> **What is required**: In the entries below, find the line containing "2. Fill accounting, with" and the line containing "3. Does the". Copy those two lines and everything between them exactly, and only that.

::::

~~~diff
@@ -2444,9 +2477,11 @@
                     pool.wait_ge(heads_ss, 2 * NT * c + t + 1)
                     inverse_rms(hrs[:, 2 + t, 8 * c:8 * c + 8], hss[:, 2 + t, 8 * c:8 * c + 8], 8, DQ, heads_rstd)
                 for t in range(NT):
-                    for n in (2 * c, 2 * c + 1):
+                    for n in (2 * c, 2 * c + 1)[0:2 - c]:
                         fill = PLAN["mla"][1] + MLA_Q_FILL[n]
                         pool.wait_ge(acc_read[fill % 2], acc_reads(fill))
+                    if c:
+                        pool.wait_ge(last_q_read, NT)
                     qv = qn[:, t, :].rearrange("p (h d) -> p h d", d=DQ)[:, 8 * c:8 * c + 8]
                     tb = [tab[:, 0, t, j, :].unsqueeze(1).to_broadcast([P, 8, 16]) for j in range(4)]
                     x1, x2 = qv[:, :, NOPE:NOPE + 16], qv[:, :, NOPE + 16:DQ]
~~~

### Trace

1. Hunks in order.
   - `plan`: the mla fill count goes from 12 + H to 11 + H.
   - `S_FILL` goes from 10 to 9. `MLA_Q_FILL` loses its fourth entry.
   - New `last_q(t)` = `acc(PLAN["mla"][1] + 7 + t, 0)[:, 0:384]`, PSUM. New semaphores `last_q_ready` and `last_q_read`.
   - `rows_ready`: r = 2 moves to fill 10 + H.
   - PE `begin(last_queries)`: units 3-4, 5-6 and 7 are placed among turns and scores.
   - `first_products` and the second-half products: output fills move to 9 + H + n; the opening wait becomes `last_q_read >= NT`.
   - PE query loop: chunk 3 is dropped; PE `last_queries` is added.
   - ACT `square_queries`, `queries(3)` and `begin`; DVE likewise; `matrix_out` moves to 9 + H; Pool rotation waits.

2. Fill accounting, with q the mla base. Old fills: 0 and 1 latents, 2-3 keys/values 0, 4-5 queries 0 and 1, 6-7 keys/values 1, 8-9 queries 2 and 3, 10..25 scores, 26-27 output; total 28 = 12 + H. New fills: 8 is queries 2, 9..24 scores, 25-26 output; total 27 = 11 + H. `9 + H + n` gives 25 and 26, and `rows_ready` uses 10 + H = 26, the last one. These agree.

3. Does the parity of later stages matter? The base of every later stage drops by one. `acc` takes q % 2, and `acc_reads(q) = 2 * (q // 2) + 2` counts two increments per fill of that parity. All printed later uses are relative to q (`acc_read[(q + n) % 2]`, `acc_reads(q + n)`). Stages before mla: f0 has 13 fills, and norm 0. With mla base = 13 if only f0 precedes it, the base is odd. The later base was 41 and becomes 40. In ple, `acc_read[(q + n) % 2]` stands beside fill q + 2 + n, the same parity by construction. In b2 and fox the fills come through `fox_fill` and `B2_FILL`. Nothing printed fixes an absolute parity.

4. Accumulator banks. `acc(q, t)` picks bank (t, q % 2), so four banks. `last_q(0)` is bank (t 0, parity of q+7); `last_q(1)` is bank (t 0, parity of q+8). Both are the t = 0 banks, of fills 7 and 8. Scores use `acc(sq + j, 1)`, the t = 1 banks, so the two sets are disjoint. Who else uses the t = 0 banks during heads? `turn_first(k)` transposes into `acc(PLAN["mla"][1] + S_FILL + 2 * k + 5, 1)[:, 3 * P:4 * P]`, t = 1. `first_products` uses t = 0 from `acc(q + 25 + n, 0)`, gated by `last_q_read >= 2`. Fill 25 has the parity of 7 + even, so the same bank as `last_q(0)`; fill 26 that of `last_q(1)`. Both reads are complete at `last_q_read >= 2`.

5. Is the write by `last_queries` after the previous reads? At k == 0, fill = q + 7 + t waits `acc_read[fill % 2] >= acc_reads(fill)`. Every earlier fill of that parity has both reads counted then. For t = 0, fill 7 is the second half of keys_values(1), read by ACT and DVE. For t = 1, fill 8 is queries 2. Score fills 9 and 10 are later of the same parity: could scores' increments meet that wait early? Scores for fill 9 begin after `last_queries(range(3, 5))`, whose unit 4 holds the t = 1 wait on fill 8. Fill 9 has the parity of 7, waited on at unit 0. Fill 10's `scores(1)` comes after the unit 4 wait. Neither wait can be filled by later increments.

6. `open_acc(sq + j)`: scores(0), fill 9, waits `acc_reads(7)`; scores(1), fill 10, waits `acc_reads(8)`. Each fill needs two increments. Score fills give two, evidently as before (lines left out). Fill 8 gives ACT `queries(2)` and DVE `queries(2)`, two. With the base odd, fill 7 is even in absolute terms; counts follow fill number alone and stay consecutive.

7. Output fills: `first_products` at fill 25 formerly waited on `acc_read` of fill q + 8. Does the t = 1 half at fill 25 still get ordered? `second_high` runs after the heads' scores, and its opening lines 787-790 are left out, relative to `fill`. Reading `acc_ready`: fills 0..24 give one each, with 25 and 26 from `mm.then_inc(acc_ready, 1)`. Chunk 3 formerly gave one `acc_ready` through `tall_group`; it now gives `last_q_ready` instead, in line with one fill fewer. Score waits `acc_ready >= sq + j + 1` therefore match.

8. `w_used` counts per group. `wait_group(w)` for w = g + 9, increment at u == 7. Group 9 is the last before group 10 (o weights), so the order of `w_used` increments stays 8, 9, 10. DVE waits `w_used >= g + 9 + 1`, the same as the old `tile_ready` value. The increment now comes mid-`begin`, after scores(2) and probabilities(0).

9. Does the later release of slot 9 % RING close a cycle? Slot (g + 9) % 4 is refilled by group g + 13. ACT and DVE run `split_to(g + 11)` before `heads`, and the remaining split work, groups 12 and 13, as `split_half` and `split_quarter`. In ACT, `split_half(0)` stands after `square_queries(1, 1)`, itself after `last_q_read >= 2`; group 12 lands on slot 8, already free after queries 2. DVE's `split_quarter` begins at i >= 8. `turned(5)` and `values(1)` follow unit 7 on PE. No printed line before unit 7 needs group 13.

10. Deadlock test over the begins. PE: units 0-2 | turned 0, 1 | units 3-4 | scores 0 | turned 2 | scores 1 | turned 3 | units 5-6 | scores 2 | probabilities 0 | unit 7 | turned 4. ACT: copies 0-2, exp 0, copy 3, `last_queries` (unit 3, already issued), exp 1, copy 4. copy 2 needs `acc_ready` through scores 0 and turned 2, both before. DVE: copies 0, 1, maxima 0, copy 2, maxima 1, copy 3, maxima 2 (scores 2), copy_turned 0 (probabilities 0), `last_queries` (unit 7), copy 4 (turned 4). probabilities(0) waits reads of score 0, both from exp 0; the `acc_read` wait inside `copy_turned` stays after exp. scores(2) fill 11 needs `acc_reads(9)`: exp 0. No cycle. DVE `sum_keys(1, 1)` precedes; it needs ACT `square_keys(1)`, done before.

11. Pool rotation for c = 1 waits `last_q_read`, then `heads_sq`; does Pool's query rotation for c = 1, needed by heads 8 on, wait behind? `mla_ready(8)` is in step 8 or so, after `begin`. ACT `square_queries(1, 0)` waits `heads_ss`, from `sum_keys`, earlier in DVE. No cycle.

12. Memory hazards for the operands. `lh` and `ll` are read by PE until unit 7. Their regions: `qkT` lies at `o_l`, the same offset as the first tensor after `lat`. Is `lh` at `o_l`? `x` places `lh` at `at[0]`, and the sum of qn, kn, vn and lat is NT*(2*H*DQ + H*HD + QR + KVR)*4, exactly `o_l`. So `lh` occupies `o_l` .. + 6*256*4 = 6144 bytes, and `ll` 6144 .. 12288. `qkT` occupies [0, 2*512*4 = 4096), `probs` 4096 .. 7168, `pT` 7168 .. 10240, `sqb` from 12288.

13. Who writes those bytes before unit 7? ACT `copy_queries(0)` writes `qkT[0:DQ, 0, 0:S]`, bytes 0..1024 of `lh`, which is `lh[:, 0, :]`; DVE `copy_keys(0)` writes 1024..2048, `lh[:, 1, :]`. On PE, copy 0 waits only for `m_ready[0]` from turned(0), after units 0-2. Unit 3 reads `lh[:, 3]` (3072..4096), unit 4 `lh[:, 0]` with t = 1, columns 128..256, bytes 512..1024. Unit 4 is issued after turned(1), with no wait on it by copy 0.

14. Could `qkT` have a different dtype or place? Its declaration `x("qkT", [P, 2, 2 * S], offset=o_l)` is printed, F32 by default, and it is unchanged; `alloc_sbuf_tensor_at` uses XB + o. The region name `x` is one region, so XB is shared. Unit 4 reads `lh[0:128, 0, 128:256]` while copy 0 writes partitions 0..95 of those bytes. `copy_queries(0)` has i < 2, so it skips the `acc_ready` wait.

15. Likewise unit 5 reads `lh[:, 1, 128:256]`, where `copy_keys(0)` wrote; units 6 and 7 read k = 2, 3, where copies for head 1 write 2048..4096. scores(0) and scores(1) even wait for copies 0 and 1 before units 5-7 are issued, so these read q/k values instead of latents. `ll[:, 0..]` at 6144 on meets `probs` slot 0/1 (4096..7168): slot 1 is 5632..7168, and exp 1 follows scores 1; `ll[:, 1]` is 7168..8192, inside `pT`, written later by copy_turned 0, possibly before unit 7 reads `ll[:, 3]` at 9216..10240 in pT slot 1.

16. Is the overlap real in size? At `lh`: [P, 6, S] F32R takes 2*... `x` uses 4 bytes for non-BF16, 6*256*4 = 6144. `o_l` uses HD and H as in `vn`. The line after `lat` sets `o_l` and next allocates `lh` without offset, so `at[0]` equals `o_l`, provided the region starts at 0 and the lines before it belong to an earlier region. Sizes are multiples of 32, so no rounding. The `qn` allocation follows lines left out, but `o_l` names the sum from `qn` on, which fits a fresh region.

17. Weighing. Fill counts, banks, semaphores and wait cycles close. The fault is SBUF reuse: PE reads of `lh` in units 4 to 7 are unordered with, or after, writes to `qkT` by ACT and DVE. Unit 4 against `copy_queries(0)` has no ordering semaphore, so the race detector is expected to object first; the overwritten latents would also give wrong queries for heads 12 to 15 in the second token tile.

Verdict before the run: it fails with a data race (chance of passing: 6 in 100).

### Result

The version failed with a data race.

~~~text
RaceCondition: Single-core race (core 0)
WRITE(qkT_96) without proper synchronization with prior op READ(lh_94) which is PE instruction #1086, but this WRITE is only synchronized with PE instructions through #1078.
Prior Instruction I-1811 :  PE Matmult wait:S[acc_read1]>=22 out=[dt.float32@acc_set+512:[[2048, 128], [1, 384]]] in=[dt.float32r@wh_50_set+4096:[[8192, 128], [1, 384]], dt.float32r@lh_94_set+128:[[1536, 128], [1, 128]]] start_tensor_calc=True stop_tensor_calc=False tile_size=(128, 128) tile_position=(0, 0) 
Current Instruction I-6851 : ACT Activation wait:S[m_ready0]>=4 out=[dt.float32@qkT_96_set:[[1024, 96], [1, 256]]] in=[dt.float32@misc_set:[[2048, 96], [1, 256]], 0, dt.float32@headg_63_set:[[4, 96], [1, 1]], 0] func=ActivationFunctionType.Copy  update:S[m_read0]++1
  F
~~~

::::

> **Response for this exercise**:
2. Fill accounting, with q the mla base. Old fills: 0 and 1 latents, 2-3 keys/values 0, 4-5 queries 0 and 1, 6-7 keys/values 1, 8-9 queries 2 and 3, 10..25 scores, 26-27 output; total 28 = 12 + H. New fills: 8 is queries 2, 9..24 scores, 25-26 output; total 27 = 11 + H. `9 + H + n` gives 25 and 26, and `rows_ready` uses 10 + H = 26, the last one. These agree.

3. Does the parity of later stages matter? The base of every later stage drops by one. `acc` takes q % 2, and `acc_reads(q) = 2 * (q // 2) + 2` counts two increments per fill of that parity. All printed later uses are relative to q (`acc_read[(q + n) % 2]`, `acc_reads(q + n)`). Stages before mla: f0 has 13 fills, and norm 0. With mla base = 13 if only f0 precedes it, the base is odd. The later base was 41 and becomes 40. In ple, `acc_read[(q + n) % 2]` stands beside fill q + 2 + n, the same parity by construction. In b2 and fox the fills come through `fox_fill` and `B2_FILL`. Nothing printed fixes an absolute parity.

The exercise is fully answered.